"""
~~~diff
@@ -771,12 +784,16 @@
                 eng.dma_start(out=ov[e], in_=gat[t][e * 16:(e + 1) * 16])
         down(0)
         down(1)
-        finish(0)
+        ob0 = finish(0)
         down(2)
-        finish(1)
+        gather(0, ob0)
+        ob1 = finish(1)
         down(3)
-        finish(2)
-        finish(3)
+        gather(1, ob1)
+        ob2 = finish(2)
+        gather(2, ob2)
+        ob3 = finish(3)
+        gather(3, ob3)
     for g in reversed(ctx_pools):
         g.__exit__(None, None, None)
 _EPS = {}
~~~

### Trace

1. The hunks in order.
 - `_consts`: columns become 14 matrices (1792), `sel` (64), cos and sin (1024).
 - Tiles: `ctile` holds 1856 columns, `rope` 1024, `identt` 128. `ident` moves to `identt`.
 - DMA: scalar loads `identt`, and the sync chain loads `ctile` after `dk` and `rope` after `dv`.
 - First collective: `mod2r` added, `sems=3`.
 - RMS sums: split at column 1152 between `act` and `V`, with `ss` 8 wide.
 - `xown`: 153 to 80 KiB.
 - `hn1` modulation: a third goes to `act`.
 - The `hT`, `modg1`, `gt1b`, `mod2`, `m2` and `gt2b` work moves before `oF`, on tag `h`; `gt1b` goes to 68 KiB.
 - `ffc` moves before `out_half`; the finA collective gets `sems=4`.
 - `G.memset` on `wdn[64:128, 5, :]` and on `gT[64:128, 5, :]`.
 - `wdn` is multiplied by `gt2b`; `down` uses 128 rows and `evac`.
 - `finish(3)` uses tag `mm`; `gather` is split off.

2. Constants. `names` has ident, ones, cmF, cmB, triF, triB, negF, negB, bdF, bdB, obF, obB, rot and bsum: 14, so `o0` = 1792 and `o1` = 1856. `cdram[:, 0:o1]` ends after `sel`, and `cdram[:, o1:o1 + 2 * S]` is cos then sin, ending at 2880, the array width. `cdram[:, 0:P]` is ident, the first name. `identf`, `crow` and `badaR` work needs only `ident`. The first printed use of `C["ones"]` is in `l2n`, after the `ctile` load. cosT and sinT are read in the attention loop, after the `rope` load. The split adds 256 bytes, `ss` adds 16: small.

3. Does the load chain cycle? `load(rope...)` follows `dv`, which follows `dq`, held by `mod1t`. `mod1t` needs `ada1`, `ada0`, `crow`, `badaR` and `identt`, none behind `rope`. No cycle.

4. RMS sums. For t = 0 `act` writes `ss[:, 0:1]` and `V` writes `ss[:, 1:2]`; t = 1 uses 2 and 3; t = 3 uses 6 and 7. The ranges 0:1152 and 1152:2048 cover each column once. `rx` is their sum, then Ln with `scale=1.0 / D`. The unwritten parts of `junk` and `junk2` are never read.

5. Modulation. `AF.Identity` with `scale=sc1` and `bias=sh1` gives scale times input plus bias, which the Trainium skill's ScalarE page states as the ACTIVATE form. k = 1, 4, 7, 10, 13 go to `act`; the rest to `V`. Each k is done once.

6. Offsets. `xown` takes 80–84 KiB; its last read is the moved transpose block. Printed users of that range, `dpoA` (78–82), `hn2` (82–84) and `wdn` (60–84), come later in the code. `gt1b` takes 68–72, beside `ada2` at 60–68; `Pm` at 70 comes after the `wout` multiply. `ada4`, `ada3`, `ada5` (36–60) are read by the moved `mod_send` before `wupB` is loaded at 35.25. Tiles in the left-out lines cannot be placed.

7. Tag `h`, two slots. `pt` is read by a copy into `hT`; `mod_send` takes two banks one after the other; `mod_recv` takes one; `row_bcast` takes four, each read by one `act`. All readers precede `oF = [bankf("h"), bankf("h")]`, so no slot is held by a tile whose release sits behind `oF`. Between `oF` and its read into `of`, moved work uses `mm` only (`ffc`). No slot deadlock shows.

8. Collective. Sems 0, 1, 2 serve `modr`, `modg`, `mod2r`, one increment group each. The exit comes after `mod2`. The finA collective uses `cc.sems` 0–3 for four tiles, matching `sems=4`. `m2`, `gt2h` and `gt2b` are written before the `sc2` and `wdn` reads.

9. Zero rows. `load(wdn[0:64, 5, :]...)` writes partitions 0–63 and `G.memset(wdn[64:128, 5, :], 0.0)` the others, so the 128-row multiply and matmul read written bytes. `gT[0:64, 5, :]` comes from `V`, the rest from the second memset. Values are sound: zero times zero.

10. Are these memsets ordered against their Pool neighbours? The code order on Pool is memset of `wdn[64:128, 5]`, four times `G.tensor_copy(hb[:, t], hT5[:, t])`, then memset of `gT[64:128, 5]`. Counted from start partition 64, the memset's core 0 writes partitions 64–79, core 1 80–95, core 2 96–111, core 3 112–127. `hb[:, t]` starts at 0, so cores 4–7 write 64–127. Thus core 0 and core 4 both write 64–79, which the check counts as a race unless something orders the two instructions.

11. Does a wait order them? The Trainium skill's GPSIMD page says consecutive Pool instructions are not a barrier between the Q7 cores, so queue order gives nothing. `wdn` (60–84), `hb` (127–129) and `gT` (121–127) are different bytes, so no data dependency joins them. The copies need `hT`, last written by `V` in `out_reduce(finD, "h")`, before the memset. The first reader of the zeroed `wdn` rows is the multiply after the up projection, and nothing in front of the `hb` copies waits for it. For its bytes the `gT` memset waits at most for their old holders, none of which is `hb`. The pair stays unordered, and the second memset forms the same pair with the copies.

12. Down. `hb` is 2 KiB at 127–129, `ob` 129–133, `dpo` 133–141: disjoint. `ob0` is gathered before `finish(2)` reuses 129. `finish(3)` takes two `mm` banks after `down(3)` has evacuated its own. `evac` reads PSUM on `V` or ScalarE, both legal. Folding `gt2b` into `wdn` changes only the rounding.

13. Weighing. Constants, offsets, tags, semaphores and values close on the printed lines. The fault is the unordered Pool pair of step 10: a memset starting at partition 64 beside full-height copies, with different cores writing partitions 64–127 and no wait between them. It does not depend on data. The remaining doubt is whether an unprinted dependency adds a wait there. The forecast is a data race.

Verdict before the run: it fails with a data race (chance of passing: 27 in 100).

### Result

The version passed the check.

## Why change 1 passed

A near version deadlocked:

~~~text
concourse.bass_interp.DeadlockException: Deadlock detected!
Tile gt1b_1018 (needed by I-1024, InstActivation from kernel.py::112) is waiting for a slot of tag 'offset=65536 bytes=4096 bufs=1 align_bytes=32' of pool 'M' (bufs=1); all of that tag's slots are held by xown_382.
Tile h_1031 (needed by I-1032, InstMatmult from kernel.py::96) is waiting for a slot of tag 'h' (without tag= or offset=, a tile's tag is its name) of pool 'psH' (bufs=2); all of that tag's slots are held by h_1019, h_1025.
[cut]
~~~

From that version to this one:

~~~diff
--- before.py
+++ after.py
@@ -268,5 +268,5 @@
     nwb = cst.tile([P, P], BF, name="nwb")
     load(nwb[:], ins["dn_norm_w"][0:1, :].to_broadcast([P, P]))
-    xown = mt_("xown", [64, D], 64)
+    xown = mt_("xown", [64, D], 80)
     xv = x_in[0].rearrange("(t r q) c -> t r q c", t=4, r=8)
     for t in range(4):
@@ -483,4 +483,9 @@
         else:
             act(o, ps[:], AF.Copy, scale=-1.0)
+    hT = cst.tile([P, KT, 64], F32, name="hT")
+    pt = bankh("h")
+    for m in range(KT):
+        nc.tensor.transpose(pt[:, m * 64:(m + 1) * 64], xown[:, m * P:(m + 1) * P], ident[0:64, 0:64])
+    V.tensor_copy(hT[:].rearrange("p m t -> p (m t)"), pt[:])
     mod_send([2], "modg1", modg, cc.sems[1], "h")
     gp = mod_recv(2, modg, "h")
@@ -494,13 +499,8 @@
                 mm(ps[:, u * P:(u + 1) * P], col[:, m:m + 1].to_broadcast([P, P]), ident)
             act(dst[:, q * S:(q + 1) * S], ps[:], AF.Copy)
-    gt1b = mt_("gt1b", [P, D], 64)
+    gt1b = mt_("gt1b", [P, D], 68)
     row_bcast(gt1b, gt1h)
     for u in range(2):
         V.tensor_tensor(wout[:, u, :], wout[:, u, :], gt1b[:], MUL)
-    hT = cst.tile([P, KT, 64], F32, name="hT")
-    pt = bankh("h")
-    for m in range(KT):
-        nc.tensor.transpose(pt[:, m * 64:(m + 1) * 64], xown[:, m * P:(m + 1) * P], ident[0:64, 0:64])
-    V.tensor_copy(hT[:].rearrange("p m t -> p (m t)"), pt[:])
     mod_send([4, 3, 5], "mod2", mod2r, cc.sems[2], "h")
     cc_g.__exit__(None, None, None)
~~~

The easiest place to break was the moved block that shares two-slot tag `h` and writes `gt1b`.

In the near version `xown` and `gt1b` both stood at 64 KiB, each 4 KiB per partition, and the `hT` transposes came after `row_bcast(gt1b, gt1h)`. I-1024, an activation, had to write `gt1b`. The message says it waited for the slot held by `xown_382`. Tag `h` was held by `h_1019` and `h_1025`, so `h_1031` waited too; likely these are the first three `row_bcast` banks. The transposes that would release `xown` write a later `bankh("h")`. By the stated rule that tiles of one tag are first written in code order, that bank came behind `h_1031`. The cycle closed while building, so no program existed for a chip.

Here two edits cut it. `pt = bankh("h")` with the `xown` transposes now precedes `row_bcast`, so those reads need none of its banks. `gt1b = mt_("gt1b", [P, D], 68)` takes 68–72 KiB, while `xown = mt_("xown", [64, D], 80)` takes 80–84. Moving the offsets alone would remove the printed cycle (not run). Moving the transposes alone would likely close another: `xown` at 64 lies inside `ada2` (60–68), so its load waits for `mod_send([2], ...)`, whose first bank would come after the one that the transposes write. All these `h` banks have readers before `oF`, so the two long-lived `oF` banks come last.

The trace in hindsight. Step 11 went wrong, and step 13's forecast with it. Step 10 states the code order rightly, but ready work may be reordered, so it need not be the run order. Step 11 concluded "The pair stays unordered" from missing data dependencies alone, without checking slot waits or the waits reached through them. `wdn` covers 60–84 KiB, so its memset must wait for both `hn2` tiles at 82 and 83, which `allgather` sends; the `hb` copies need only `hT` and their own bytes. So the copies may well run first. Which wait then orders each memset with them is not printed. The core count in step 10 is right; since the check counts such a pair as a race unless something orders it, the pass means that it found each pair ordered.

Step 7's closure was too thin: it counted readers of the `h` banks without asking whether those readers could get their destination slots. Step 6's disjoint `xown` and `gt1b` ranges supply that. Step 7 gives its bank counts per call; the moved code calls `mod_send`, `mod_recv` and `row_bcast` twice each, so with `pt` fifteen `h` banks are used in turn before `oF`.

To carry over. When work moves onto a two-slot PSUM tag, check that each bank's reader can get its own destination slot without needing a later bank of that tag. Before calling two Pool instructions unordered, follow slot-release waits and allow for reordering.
"""
■ **ACTION ITEM**: Beginning at the line with "10. Are these" and ending at the line with "11. Does a wait", reproduce each line of the data above exactly, and add no other lines.

■ **RESULT FOR THIS TASK**:
10. Are these memsets ordered against their Pool neighbours? The code order on Pool is memset of `wdn[64:128, 5]`, four times `G.tensor_copy(hb[:, t], hT5[:, t])`, then memset of `gT[64:128, 5]`. Counted from start partition 64, the memset's core 0 writes partitions 64–79, core 1 80–95, core 2 96–111, core 3 112–127. `hb[:, t]` starts at 0, so cores 4–7 write 64–127. Thus core 0 and core 4 both write 64–79, which the check counts as a race unless something orders the two instructions.

11. Does a wait order them? The Trainium skill's GPSIMD page says consecutive Pool instructions are not a barrier between the Q7 cores, so queue order gives nothing. `wdn` (60–84), `hb` (127–129) and `gT` (121–127) are different bytes, so no data dependency joins them. The copies need `hT`, last written by `V` in `out_reduce(finD, "h")`, before the memset. The first reader of the zeroed `wdn` rows is the multiply after the up projection, and nothing in front of the `hb` copies waits for it. For its bytes the `gT` memset waits at most for their old holders, none of which is `hb`. The pair stays unordered, and the second memset forms the same pair with the copies.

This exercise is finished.